TO DO: Restating the data word for word is all that is required.

EXTRACTED ENTRIES:
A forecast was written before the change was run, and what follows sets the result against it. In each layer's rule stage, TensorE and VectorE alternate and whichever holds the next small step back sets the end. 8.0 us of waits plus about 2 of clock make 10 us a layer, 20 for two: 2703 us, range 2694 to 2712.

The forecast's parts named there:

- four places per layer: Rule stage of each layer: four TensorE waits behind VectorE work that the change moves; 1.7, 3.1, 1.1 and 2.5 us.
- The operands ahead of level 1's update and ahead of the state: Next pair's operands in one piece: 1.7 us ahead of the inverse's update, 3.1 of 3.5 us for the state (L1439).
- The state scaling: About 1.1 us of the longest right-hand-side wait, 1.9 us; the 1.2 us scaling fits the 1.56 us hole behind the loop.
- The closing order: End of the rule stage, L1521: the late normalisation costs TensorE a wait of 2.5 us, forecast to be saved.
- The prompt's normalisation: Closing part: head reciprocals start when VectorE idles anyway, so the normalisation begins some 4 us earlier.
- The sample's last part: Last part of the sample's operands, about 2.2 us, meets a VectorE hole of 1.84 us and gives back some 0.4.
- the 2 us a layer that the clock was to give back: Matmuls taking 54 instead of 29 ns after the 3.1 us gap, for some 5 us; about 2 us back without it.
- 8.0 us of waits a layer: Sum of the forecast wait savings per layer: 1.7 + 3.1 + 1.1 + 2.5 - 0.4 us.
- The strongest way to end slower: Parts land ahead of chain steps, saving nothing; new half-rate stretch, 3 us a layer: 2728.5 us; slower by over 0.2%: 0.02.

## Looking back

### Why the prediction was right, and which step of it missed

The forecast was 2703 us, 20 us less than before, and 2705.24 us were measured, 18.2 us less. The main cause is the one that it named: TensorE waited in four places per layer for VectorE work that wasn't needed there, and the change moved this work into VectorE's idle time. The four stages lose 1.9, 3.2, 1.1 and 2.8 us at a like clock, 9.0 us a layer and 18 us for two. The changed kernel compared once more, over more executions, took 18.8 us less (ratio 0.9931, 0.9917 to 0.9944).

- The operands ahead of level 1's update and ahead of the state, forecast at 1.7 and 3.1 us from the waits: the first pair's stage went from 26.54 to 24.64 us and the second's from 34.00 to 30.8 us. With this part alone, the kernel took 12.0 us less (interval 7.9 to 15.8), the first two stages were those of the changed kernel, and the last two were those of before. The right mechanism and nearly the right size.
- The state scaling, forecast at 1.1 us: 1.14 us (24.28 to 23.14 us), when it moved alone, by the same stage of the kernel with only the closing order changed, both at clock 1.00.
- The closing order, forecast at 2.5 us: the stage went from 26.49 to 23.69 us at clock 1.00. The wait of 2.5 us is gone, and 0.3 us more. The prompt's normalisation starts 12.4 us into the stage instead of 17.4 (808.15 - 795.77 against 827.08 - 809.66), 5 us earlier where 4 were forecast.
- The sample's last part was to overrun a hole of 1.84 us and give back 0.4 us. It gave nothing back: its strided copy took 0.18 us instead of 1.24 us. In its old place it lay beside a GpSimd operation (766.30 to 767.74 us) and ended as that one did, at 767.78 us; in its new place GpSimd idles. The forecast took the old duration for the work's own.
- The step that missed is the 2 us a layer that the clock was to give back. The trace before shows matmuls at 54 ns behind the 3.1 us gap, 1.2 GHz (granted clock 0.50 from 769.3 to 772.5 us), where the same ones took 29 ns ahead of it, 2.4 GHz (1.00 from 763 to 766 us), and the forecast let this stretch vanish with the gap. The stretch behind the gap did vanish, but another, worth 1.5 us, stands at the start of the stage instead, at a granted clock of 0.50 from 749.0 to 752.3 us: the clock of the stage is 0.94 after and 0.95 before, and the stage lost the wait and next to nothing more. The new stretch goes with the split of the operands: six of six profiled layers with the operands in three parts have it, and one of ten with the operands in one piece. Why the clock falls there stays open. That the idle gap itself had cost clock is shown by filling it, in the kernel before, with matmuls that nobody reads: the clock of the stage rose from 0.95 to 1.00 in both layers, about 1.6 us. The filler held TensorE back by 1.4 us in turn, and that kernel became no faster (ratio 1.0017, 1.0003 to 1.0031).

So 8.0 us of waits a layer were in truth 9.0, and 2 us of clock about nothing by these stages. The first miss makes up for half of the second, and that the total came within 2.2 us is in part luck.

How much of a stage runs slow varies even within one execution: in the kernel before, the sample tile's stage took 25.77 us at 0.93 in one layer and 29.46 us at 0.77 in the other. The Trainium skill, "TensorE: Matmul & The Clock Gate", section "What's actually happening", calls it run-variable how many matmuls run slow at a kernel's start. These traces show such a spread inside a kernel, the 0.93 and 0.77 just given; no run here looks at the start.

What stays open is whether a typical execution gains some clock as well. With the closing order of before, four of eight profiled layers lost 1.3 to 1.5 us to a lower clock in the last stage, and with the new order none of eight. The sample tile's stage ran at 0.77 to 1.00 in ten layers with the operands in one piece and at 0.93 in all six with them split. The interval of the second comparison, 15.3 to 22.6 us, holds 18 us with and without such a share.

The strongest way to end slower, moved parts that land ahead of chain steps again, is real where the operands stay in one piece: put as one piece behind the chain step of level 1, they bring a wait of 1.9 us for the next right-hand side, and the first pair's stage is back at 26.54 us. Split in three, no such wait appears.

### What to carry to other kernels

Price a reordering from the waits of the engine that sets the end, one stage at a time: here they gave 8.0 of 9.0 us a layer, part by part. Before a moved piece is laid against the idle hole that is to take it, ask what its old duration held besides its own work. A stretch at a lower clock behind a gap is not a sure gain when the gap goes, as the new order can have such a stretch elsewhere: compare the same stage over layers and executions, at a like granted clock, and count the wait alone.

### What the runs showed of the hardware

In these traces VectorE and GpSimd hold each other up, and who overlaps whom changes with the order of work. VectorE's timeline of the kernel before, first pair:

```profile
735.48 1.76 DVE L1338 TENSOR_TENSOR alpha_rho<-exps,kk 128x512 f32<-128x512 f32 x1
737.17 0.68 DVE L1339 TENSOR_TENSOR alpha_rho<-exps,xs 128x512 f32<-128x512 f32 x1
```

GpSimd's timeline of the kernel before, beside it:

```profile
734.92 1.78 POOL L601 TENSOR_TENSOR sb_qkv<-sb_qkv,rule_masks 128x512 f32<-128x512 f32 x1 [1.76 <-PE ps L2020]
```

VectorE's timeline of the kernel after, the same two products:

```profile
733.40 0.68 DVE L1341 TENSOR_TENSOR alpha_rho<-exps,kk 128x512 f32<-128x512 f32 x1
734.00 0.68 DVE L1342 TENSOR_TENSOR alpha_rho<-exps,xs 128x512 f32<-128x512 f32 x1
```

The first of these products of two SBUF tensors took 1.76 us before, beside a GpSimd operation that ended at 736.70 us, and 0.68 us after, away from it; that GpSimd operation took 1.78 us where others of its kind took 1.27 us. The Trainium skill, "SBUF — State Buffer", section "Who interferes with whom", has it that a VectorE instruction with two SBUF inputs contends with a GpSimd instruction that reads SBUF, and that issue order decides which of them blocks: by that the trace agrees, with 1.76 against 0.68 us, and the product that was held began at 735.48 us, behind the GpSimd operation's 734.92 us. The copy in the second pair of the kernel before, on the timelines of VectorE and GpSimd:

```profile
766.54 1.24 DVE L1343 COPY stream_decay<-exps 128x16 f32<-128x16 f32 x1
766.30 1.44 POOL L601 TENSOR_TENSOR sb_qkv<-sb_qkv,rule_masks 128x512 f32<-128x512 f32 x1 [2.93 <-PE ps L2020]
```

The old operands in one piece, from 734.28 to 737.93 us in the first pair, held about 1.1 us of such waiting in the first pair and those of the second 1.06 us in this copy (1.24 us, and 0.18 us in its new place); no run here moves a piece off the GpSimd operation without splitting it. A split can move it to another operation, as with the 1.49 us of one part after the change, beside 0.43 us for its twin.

ANSWER TO THIS PROBLEM:
A forecast was written before the change was run, and what follows sets the result against it. In each layer's rule stage, TensorE and VectorE alternate and whichever holds the next small step back sets the end. 8.0 us of waits plus about 2 of clock make 10 us a layer, 20 for two: 2703 us, range 2694 to 2712.

The forecast's parts named there:

- four places per layer: Rule stage of each layer: four TensorE waits behind VectorE work that the change moves; 1.7, 3.1, 1.1 and 2.5 us.
- The operands ahead of level 1's update and ahead of the state: Next pair's operands in one piece: 1.7 us ahead of the inverse's update, 3.1 of 3.5 us for the state (L1439).
- The state scaling: About 1.1 us of the longest right-hand-side wait, 1.9 us; the 1.2 us scaling fits the 1.56 us hole behind the loop.
- The closing order: End of the rule stage, L1521: the late normalisation costs TensorE a wait of 2.5 us, forecast to be saved.
- The prompt's normalisation: Closing part: head reciprocals start when VectorE idles anyway, so the normalisation begins some 4 us earlier.
- The sample's last part: Last part of the sample's operands, about 2.2 us, meets a VectorE hole of 1.84 us and gives back some 0.4.
- the 2 us a layer that the clock was to give back: Matmuls taking 54 instead of 29 ns after the 3.1 us gap, for some 5 us; about 2 us back without it.
- 8.0 us of waits a layer: Sum of the forecast wait savings per layer: 1.7 + 3.1 + 1.1 + 2.5 - 0.4 us.
- The strongest way to end slower: Parts land ahead of chain steps, saving nothing; new half-rate stretch, 3 us a layer: 2728.5 us; slower by over 0.2%: 0.02.

## Looking back

### Why the prediction was right, and which step of it missed

The forecast was 2703 us, 20 us less than before, and 2705.24 us were measured, 18.2 us less. The main cause is the one that it named: TensorE waited in four places per layer for VectorE work that wasn't needed there, and the change moved this work into VectorE's idle time. The four stages lose 1.9, 3.2, 1.1 and 2.8 us at a like clock, 9.0 us a layer and 18 us for two. The changed kernel compared once more, over more executions, took 18.8 us less (ratio 0.9931, 0.9917 to 0.9944).

- The operands ahead of level 1's update and ahead of the state, forecast at 1.7 and 3.1 us from the waits: the first pair's stage went from 26.54 to 24.64 us and the second's from 34.00 to 30.8 us. With this part alone, the kernel took 12.0 us less (interval 7.9 to 15.8), the first two stages were those of the changed kernel, and the last two were those of before. The right mechanism and nearly the right size.
- The state scaling, forecast at 1.1 us: 1.14 us (24.28 to 23.14 us), when it moved alone, by the same stage of the kernel with only the closing order changed, both at clock 1.00.
- The closing order, forecast at 2.5 us: the stage went from 26.49 to 23.69 us at clock 1.00. The wait of 2.5 us is gone, and 0.3 us more. The prompt's normalisation starts 12.4 us into the stage instead of 17.4 (808.15 - 795.77 against 827.08 - 809.66), 5 us earlier where 4 were forecast.
- The sample's last part was to overrun a hole of 1.84 us and give back 0.4 us. It gave nothing back: its strided copy took 0.18 us instead of 1.24 us. In its old place it lay beside a GpSimd operation (766.30 to 767.74 us) and ended as that one did, at 767.78 us; in its new place GpSimd idles. The forecast took the old duration for the work's own.
- The step that missed is the 2 us a layer that the clock was to give back. The trace before shows matmuls at 54 ns behind the 3.1 us gap, 1.2 GHz (granted clock 0.50 from 769.3 to 772.5 us), where the same ones took 29 ns ahead of it, 2.4 GHz (1.00 from 763 to 766 us), and the forecast let this stretch vanish with the gap. The stretch behind the gap did vanish, but another, worth 1.5 us, stands at the start of the stage instead, at a granted clock of 0.50 from 749.0 to 752.3 us: the clock of the stage is 0.94 after and 0.95 before, and the stage lost the wait and next to nothing more. The new stretch goes with the split of the operands: six of six profiled layers with the operands in three parts have it, and one of ten with the operands in one piece. Why the clock falls there stays open. That the idle gap itself had cost clock is shown by filling it, in the kernel before, with matmuls that nobody reads: the clock of the stage rose from 0.95 to 1.00 in both layers, about 1.6 us. The filler held TensorE back by 1.4 us in turn, and that kernel became no faster (ratio 1.0017, 1.0003 to 1.0031).

So 8.0 us of waits a layer were in truth 9.0, and 2 us of clock about nothing by these stages. The first miss makes up for half of the second, and that the total came within 2.2 us is in part luck.

How much of a stage runs slow varies even within one execution: in the kernel before, the sample tile's stage took 25.77 us at 0.93 in one layer and 29.46 us at 0.77 in the other. The Trainium skill, "TensorE: Matmul & The Clock Gate", section "What's actually happening", calls it run-variable how many matmuls run slow at a kernel's start. These traces show such a spread inside a kernel, the 0.93 and 0.77 just given; no run here looks at the start.

What stays open is whether a typical execution gains some clock as well. With the closing order of before, four of eight profiled layers lost 1.3 to 1.5 us to a lower clock in the last stage, and with the new order none of eight. The sample tile's stage ran at 0.77 to 1.00 in ten layers with the operands in one piece and at 0.93 in all six with them split. The interval of the second comparison, 15.3 to 22.6 us, holds 18 us with and without such a share.

The strongest way to end slower, moved parts that land ahead of chain steps again, is real where the operands stay in one piece: put as one piece behind the chain step of level 1, they bring a wait of 1.9 us for the next right-hand side, and the first pair's stage is back at 26.54 us. Split in three, no such wait appears.

### What to carry to other kernels

Price a reordering from the waits of the engine that sets the end, one stage at a time: here they gave 8.0 of 9.0 us a layer, part by part. Before a moved piece is laid against the idle hole that is to take it, ask what its old duration held besides its own work. A stretch at a lower clock behind a gap is not a sure gain when the gap goes, as the new order can have such a stretch elsewhere: compare the same stage over layers and executions, at a like granted clock, and count the wait alone.

### What the runs showed of the hardware

In these traces VectorE and GpSimd hold each other up, and who overlaps whom changes with the order of work. VectorE's timeline of the kernel before, first pair:

```profile
735.48 1.76 DVE L1338 TENSOR_TENSOR alpha_rho<-exps,kk 128x512 f32<-128x512 f32 x1
737.17 0.68 DVE L1339 TENSOR_TENSOR alpha_rho<-exps,xs 128x512 f32<-128x512 f32 x1
```

GpSimd's timeline of the kernel before, beside it:

```profile
734.92 1.78 POOL L601 TENSOR_TENSOR sb_qkv<-sb_qkv,rule_masks 128x512 f32<-128x512 f32 x1 [1.76 <-PE ps L2020]
```

VectorE's timeline of the kernel after, the same two products:

```profile
733.40 0.68 DVE L1341 TENSOR_TENSOR alpha_rho<-exps,kk 128x512 f32<-128x512 f32 x1
734.00 0.68 DVE L1342 TENSOR_TENSOR alpha_rho<-exps,xs 128x512 f32<-128x512 f32 x1
```

The first of these products of two SBUF tensors took 1.76 us before, beside a GpSimd operation that ended at 736.70 us, and 0.68 us after, away from it; that GpSimd operation took 1.78 us where others of its kind took 1.27 us. The Trainium skill, "SBUF — State Buffer", section "Who interferes with whom", has it that a VectorE instruction with two SBUF inputs contends with a GpSimd instruction that reads SBUF, and that issue order decides which of them blocks: by that the trace agrees, with 1.76 against 0.68 us, and the product that was held began at 735.48 us, behind the GpSimd operation's 734.92 us. The copy in the second pair of the kernel before, on the timelines of VectorE and GpSimd:

```profile
766.54 1.24 DVE L1343 COPY stream_decay<-exps 128x16 f32<-128x16 f32 x1
766.30 1.44 POOL L601 TENSOR_TENSOR sb_qkv<-sb_qkv,rule_masks 128x512 f32<-128x512 f32 x1 [2.93 <-PE ps L2020]
```

The old operands in one piece, from 734.28 to 737.93 us in the first pair, held about 1.1 us of such waiting in the first pair and those of the second 1.06 us in this copy (1.24 us, and 0.18 us in its new place); no run here moves a piece off the GpSimd operation without splitting it. A split can move it to another operation, as with the 1.49 us of one part after the change, beside 0.43 us for its twin.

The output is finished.